Work request: From the listing below, retype exactly the line holding "## The reference", the line holding "span = window // dilation", and the lines between them; skip everything else.

Listed entries:
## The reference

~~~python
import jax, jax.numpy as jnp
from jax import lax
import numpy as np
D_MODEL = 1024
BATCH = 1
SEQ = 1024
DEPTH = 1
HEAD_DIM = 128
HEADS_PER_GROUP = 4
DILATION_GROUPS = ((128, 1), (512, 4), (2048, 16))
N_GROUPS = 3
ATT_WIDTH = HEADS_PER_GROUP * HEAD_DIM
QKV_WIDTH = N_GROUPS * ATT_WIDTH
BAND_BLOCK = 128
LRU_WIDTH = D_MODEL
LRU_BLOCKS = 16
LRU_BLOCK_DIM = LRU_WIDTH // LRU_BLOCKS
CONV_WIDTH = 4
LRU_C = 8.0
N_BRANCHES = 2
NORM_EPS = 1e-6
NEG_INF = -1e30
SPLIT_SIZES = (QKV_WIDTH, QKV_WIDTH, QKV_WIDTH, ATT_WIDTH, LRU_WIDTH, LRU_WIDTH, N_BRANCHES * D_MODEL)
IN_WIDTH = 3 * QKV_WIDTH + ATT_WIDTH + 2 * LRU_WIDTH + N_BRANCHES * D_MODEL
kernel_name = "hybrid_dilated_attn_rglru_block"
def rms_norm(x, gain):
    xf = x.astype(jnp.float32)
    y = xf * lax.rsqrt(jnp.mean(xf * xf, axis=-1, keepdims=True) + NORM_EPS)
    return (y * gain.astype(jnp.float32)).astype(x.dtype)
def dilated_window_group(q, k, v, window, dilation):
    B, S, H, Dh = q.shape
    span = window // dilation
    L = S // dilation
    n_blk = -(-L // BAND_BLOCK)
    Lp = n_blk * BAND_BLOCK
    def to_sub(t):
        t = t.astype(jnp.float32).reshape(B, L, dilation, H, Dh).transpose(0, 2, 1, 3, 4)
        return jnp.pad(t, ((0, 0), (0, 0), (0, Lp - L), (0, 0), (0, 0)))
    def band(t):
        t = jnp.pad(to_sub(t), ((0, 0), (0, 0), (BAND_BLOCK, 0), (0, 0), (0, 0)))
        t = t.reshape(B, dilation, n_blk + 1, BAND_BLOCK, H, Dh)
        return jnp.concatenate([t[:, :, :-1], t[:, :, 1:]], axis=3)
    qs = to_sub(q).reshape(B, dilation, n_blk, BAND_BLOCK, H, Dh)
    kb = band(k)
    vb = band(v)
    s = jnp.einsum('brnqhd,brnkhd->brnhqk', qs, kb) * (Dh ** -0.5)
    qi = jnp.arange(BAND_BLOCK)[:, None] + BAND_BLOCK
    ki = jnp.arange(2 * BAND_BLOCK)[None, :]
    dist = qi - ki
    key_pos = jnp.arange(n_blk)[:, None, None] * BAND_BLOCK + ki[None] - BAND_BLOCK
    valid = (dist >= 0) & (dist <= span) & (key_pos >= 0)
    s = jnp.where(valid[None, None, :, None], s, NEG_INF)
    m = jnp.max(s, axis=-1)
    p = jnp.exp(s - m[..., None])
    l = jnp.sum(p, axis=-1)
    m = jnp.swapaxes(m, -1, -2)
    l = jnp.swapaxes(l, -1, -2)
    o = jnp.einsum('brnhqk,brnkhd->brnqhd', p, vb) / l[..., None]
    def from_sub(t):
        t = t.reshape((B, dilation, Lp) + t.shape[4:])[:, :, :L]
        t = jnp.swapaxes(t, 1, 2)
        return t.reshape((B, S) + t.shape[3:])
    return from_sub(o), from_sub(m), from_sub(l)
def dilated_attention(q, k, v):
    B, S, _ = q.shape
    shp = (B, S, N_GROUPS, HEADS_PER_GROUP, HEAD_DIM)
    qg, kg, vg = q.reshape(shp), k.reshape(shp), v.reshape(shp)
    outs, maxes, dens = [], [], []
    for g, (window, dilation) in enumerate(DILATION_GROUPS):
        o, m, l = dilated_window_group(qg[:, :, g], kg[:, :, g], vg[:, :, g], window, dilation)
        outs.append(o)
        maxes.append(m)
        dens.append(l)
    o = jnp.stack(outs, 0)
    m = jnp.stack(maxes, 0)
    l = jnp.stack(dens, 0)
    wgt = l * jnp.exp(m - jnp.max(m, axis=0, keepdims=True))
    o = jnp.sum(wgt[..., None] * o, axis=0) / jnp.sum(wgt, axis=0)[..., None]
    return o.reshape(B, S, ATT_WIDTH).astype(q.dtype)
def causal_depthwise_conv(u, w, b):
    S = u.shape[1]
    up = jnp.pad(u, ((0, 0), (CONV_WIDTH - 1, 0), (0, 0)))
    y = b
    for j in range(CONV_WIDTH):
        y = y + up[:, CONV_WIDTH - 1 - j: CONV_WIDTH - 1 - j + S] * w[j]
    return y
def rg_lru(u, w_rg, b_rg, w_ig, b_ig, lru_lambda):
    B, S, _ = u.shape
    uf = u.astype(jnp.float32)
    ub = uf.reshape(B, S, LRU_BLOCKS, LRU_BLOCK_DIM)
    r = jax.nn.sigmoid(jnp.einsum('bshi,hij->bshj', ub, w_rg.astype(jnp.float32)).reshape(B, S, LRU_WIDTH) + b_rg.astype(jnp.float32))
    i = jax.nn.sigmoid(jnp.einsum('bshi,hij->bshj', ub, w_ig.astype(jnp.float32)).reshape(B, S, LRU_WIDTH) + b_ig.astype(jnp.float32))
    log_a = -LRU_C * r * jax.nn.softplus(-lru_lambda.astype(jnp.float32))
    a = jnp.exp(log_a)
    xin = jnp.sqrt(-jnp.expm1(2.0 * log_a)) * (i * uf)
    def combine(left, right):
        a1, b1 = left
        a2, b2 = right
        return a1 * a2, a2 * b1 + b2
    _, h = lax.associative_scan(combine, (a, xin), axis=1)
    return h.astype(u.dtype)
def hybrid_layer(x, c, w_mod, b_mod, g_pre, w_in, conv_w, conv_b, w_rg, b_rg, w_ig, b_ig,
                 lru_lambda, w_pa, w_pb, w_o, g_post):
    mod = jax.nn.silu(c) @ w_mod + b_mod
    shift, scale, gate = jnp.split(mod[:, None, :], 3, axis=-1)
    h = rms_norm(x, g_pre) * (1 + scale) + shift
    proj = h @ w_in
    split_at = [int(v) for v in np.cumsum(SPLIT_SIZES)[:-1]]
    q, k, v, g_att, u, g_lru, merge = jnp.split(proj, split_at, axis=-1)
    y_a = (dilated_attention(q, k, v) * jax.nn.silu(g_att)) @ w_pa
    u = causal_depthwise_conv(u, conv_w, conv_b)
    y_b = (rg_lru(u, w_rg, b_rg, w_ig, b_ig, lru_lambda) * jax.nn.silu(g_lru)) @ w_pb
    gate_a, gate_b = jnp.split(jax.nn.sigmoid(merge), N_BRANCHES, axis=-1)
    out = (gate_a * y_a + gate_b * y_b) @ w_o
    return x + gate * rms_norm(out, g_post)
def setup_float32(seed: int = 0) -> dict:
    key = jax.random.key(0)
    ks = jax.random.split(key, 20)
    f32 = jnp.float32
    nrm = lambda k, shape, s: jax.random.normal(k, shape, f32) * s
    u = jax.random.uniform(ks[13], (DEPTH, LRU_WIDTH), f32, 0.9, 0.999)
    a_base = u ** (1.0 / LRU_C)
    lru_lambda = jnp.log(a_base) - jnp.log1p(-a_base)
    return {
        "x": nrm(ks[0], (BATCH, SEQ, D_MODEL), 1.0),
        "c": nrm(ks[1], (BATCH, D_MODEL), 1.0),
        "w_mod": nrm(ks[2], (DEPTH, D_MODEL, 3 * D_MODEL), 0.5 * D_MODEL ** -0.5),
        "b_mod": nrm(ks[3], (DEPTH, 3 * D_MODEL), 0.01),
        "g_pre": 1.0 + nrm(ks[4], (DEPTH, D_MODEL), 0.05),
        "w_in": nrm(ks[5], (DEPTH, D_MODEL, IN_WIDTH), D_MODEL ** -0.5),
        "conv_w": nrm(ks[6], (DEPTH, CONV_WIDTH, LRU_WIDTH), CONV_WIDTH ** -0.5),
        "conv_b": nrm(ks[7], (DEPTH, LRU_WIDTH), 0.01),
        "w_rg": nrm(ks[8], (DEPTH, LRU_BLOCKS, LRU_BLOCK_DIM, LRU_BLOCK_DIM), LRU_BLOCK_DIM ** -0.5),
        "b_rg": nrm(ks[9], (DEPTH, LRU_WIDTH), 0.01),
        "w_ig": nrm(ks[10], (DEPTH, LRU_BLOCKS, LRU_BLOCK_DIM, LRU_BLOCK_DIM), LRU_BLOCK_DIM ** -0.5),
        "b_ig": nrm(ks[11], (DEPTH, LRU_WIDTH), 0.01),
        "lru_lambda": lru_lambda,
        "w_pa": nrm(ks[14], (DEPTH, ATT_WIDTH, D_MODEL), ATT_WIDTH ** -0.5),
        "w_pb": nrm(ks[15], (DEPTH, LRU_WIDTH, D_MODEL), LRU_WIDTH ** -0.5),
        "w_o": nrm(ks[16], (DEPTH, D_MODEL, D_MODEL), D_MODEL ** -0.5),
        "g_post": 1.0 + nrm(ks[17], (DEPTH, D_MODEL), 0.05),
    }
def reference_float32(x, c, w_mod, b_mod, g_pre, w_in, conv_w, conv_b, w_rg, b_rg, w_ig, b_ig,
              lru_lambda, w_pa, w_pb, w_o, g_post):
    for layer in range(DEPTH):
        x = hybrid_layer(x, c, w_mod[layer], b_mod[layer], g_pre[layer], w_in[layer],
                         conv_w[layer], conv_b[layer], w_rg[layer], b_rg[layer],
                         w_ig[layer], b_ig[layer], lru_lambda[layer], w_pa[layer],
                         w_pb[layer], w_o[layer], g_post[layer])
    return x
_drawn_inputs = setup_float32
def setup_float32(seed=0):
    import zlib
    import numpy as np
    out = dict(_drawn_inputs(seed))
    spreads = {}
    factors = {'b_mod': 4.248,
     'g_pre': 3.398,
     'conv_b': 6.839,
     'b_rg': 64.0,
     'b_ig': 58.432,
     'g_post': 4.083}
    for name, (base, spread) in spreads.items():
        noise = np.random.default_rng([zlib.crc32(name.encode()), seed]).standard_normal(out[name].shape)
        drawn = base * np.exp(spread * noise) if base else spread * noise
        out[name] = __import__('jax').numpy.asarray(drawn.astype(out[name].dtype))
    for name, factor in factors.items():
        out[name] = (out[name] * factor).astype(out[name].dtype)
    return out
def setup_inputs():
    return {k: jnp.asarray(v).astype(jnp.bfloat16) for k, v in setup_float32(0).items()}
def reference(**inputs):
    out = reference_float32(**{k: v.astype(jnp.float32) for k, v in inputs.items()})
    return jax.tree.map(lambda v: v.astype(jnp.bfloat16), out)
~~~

* * *

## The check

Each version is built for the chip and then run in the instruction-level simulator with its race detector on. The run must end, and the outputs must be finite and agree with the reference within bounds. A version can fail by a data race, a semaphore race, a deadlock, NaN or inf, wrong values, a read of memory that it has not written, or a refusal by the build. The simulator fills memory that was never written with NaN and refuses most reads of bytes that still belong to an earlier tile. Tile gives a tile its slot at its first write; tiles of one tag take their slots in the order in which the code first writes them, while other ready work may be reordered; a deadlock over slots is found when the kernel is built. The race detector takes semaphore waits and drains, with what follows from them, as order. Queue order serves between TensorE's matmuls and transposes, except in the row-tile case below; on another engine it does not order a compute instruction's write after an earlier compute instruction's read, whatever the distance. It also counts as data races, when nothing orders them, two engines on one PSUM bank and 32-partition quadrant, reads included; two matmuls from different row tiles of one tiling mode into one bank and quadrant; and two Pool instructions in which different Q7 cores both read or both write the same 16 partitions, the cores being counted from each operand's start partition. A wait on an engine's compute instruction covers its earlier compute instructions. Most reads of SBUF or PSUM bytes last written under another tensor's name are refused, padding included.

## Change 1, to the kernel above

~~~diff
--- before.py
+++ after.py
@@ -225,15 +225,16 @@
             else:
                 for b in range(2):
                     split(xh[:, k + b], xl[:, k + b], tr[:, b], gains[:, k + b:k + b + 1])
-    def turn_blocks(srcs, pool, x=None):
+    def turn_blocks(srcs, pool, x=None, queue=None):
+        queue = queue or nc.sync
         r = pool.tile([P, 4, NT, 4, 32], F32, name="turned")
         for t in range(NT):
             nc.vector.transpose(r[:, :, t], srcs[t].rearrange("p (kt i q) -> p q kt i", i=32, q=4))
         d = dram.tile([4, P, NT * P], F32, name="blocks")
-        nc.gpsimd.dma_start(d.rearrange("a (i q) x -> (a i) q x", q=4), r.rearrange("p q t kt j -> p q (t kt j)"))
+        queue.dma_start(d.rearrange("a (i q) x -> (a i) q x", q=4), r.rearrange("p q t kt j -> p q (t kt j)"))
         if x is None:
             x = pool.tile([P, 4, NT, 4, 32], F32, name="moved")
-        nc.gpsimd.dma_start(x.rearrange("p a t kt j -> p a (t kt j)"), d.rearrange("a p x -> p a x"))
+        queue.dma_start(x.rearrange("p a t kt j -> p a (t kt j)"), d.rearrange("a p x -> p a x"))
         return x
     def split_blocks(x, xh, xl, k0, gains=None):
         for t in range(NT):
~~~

==

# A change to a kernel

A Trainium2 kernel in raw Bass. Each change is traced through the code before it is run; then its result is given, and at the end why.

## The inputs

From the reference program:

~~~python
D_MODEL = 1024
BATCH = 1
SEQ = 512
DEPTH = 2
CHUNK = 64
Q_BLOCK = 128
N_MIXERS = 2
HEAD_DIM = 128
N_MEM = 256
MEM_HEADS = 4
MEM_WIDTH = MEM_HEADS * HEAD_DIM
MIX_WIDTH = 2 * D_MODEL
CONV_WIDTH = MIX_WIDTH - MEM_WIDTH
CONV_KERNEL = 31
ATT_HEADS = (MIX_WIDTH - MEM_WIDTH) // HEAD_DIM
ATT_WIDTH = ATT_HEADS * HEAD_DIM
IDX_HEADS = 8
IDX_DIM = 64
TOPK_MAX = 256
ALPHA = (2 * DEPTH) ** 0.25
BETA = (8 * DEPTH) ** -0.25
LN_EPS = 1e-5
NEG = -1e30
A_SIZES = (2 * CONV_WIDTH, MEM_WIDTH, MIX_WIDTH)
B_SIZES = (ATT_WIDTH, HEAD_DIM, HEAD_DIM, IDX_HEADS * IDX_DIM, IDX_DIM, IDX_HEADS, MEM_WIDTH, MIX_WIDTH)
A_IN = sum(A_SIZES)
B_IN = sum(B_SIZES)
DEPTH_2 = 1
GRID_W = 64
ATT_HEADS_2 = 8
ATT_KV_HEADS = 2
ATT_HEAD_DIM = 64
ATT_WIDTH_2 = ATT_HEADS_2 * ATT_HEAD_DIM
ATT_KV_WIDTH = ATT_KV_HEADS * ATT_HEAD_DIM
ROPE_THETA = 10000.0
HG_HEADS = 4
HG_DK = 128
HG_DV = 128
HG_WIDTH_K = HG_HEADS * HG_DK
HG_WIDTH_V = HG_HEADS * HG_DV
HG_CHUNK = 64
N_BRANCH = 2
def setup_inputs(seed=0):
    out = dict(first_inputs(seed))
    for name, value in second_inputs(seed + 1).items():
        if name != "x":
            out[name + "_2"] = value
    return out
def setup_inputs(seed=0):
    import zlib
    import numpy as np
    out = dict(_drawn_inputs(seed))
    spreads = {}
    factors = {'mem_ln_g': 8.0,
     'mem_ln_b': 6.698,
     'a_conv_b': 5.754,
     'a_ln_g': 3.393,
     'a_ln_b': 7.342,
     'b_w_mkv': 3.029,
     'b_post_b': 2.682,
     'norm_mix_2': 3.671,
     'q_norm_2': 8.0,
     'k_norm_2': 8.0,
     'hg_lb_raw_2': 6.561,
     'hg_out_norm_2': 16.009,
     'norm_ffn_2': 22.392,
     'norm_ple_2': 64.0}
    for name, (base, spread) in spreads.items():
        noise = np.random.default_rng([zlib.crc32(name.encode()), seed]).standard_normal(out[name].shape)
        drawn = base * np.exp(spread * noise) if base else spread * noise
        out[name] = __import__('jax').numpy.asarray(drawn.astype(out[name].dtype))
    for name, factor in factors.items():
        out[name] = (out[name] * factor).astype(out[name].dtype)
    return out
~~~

Written solution:
## The reference

~~~python
import jax, jax.numpy as jnp
from jax import lax
import numpy as np
D_MODEL = 1024
BATCH = 1
SEQ = 1024
DEPTH = 1
HEAD_DIM = 128
HEADS_PER_GROUP = 4
DILATION_GROUPS = ((128, 1), (512, 4), (2048, 16))
N_GROUPS = 3
ATT_WIDTH = HEADS_PER_GROUP * HEAD_DIM
QKV_WIDTH = N_GROUPS * ATT_WIDTH
BAND_BLOCK = 128
LRU_WIDTH = D_MODEL
LRU_BLOCKS = 16
LRU_BLOCK_DIM = LRU_WIDTH // LRU_BLOCKS
CONV_WIDTH = 4
LRU_C = 8.0
N_BRANCHES = 2
NORM_EPS = 1e-6
NEG_INF = -1e30
SPLIT_SIZES = (QKV_WIDTH, QKV_WIDTH, QKV_WIDTH, ATT_WIDTH, LRU_WIDTH, LRU_WIDTH, N_BRANCHES * D_MODEL)
IN_WIDTH = 3 * QKV_WIDTH + ATT_WIDTH + 2 * LRU_WIDTH + N_BRANCHES * D_MODEL
kernel_name = "hybrid_dilated_attn_rglru_block"
def rms_norm(x, gain):
    xf = x.astype(jnp.float32)
    y = xf * lax.rsqrt(jnp.mean(xf * xf, axis=-1, keepdims=True) + NORM_EPS)
    return (y * gain.astype(jnp.float32)).astype(x.dtype)
def dilated_window_group(q, k, v, window, dilation):
    B, S, H, Dh = q.shape
    span = window // dilation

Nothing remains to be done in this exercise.